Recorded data
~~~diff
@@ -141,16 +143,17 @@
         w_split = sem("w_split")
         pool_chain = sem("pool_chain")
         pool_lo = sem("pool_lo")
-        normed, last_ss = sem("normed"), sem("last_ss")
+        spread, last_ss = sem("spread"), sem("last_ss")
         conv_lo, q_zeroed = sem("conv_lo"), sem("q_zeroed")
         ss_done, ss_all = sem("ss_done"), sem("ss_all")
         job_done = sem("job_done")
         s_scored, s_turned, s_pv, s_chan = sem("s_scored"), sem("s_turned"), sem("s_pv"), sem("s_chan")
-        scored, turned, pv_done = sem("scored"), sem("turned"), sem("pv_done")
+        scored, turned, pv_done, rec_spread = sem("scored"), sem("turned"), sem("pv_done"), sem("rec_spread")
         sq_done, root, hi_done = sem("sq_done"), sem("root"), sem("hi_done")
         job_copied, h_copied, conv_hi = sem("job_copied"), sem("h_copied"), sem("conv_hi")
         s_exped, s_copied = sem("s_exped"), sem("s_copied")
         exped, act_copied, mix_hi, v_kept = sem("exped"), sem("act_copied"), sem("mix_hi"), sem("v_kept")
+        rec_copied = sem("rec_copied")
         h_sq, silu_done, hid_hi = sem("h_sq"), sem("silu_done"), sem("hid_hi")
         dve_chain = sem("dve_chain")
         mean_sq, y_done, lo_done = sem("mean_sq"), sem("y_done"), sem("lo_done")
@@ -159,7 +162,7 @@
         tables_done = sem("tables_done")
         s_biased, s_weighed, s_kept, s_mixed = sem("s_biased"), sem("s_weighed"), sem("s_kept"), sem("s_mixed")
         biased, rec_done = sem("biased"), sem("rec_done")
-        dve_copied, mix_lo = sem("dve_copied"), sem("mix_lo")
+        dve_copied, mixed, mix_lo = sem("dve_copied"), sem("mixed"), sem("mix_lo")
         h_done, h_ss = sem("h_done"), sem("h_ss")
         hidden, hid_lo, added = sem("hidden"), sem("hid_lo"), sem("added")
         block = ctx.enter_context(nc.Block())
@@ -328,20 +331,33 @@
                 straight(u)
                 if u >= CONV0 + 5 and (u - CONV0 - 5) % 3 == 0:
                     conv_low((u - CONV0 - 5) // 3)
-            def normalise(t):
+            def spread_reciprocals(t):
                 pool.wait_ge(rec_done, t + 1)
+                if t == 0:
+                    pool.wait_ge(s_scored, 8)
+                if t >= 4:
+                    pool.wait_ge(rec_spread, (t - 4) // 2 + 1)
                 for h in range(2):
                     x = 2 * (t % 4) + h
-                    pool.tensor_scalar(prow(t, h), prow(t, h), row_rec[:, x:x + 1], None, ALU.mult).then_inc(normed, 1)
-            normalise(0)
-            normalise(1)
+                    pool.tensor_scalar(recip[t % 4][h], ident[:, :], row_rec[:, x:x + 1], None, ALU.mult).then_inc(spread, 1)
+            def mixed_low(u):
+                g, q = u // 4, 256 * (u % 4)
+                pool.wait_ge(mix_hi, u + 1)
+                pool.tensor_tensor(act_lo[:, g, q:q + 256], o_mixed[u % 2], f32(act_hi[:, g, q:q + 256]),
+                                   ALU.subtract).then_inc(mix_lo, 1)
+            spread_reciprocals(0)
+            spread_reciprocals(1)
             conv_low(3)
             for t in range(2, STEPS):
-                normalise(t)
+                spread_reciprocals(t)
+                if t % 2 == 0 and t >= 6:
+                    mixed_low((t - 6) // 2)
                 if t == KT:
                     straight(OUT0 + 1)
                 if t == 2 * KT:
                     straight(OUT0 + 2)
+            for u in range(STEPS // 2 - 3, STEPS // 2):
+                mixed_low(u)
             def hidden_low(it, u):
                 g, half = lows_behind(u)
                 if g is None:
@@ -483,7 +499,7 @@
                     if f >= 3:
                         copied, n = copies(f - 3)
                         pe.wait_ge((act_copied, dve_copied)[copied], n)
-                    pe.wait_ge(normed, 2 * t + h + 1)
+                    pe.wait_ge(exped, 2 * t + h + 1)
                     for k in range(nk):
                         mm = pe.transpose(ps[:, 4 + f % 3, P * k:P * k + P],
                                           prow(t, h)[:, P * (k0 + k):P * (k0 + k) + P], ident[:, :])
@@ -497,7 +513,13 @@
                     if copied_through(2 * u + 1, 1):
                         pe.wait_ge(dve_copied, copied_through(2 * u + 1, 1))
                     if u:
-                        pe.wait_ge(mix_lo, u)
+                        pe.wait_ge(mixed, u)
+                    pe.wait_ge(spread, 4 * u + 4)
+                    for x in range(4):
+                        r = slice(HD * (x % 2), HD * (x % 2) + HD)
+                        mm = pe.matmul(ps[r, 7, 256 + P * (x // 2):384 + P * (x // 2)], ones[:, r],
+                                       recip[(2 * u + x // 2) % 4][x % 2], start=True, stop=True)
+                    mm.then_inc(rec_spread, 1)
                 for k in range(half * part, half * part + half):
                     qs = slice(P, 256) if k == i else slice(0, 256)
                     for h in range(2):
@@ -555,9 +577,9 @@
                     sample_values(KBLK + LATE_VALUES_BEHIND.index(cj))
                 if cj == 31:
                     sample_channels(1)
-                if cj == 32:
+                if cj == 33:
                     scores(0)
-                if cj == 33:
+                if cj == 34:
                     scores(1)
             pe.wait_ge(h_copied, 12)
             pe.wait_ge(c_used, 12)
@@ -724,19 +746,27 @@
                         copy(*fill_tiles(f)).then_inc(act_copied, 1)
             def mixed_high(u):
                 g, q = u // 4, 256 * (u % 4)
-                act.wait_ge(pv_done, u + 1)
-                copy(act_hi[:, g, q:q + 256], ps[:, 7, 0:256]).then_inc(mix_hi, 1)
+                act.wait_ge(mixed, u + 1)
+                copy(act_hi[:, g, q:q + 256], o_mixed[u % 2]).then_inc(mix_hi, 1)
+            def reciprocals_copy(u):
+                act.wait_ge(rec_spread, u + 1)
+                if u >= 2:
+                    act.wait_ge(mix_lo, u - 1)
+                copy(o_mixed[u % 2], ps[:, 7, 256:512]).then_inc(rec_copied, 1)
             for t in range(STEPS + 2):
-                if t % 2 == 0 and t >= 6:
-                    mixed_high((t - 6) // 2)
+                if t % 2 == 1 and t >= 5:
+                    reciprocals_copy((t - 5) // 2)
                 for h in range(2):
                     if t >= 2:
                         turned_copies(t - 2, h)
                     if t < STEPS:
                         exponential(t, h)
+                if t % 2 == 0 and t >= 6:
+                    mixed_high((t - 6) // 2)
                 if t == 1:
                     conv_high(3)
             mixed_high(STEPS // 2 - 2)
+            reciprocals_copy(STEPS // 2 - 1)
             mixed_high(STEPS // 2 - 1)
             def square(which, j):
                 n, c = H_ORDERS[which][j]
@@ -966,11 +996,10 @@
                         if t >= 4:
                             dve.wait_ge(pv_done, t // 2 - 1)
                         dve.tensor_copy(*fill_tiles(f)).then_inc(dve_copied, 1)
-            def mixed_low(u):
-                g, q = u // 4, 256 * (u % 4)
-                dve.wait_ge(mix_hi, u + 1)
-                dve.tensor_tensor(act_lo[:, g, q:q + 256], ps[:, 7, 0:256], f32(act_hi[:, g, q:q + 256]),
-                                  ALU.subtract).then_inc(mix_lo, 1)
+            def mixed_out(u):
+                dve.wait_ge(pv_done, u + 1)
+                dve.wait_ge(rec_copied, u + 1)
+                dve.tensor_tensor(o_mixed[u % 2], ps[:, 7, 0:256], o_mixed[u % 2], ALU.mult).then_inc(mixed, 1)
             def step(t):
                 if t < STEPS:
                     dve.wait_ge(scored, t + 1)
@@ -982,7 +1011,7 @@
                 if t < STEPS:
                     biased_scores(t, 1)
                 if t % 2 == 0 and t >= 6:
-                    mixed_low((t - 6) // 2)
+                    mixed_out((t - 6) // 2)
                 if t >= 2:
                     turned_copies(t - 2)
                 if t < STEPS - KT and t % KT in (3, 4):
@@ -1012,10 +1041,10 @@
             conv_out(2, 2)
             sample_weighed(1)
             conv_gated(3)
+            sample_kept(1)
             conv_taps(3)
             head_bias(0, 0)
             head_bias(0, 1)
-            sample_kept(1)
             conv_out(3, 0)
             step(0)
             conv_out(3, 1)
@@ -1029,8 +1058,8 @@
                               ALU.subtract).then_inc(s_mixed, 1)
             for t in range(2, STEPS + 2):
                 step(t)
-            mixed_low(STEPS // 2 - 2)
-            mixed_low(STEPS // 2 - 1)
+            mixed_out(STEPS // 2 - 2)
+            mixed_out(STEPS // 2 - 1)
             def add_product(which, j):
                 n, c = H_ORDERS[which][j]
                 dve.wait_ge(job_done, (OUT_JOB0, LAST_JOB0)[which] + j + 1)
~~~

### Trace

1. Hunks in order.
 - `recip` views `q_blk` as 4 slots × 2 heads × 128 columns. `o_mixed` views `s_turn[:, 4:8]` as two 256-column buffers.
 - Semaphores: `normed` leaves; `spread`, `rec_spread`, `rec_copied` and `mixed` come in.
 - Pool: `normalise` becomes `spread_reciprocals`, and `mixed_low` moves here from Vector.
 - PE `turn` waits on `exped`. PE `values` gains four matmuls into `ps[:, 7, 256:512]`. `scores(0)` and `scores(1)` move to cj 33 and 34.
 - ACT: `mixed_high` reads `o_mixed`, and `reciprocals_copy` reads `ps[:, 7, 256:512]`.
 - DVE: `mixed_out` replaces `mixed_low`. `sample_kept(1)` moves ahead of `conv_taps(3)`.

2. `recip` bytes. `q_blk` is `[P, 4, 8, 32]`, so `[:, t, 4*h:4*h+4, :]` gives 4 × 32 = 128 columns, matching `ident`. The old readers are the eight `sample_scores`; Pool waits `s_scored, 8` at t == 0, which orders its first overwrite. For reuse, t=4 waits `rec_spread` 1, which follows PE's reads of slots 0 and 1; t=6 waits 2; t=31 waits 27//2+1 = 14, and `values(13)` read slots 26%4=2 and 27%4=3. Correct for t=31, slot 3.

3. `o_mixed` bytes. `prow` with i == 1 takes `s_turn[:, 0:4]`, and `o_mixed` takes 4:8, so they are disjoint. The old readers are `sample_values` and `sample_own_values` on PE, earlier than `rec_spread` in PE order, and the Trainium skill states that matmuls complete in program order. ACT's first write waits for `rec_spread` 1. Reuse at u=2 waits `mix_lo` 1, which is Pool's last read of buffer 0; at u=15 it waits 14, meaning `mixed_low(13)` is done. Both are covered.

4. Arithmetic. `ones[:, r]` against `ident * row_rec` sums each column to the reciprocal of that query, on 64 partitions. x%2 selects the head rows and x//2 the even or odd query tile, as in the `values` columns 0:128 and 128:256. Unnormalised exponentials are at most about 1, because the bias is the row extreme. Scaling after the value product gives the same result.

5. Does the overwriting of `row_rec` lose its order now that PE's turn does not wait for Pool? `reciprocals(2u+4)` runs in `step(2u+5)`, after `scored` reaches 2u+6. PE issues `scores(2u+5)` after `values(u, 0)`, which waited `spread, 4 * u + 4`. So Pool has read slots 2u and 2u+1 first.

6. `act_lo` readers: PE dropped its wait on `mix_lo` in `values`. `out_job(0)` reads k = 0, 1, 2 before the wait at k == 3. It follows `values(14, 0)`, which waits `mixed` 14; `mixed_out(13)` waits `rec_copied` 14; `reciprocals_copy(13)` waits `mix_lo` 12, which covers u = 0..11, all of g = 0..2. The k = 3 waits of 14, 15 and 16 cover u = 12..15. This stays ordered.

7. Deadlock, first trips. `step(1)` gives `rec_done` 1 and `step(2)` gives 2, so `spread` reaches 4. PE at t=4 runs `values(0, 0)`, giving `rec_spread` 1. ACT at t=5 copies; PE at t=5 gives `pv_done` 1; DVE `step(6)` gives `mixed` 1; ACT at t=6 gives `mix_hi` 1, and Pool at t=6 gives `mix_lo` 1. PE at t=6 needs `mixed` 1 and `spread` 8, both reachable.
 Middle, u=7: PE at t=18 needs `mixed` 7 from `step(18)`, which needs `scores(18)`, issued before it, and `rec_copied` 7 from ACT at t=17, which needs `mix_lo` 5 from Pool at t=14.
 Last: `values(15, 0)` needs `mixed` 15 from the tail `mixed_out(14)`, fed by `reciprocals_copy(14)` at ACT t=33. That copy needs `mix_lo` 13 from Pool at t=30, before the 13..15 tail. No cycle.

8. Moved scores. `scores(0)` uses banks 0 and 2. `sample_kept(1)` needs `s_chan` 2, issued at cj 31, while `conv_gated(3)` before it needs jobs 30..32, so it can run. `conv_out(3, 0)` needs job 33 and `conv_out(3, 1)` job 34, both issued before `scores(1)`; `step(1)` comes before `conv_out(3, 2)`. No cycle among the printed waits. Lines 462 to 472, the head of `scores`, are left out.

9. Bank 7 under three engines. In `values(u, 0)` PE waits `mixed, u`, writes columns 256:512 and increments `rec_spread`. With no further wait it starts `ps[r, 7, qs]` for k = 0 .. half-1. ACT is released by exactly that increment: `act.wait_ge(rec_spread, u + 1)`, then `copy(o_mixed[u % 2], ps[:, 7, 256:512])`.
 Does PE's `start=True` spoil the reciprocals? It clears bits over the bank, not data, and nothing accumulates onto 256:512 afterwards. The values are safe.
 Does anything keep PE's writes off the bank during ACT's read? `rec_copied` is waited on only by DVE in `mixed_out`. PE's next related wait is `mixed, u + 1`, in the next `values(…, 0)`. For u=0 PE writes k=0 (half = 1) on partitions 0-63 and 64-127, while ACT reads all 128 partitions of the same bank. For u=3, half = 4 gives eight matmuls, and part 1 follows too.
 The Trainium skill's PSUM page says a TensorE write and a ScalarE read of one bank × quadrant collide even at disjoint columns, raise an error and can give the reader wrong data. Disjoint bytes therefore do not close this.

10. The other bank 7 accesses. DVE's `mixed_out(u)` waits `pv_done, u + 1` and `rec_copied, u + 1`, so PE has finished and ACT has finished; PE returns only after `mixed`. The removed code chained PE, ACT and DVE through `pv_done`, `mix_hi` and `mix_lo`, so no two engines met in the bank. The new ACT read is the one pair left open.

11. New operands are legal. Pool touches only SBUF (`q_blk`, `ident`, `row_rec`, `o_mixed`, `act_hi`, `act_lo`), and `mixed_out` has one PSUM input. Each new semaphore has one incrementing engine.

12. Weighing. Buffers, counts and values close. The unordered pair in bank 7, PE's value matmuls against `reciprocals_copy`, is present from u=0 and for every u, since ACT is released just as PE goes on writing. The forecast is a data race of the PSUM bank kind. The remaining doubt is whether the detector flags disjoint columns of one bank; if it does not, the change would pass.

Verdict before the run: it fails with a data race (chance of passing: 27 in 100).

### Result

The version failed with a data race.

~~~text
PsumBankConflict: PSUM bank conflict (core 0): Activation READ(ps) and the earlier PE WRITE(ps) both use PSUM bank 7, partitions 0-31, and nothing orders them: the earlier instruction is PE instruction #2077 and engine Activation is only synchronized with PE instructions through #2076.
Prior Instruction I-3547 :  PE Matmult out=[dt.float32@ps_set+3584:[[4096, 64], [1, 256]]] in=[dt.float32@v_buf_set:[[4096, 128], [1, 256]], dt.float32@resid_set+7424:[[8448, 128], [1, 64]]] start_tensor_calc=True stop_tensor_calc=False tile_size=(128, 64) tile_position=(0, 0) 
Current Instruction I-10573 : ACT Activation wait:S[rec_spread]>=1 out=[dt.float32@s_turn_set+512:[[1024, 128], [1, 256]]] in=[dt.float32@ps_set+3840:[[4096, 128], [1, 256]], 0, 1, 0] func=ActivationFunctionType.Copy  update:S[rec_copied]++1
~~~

- About this exercise:
Copy out each line of the data containing the string "nothing".

- Answer to the exercise:
 Does PE's `start=True` spoil the reciprocals? It clears bits over the bank, not data, and nothing accumulates onto 256:512 afterwards. The values are safe.
PsumBankConflict: PSUM bank conflict (core 0): Activation READ(ps) and the earlier PE WRITE(ps) both use PSUM bank 7, partitions 0-31, and nothing orders them: the earlier instruction is PE instruction #2077 and engine Activation is only synchronized with PE instructions through #2076.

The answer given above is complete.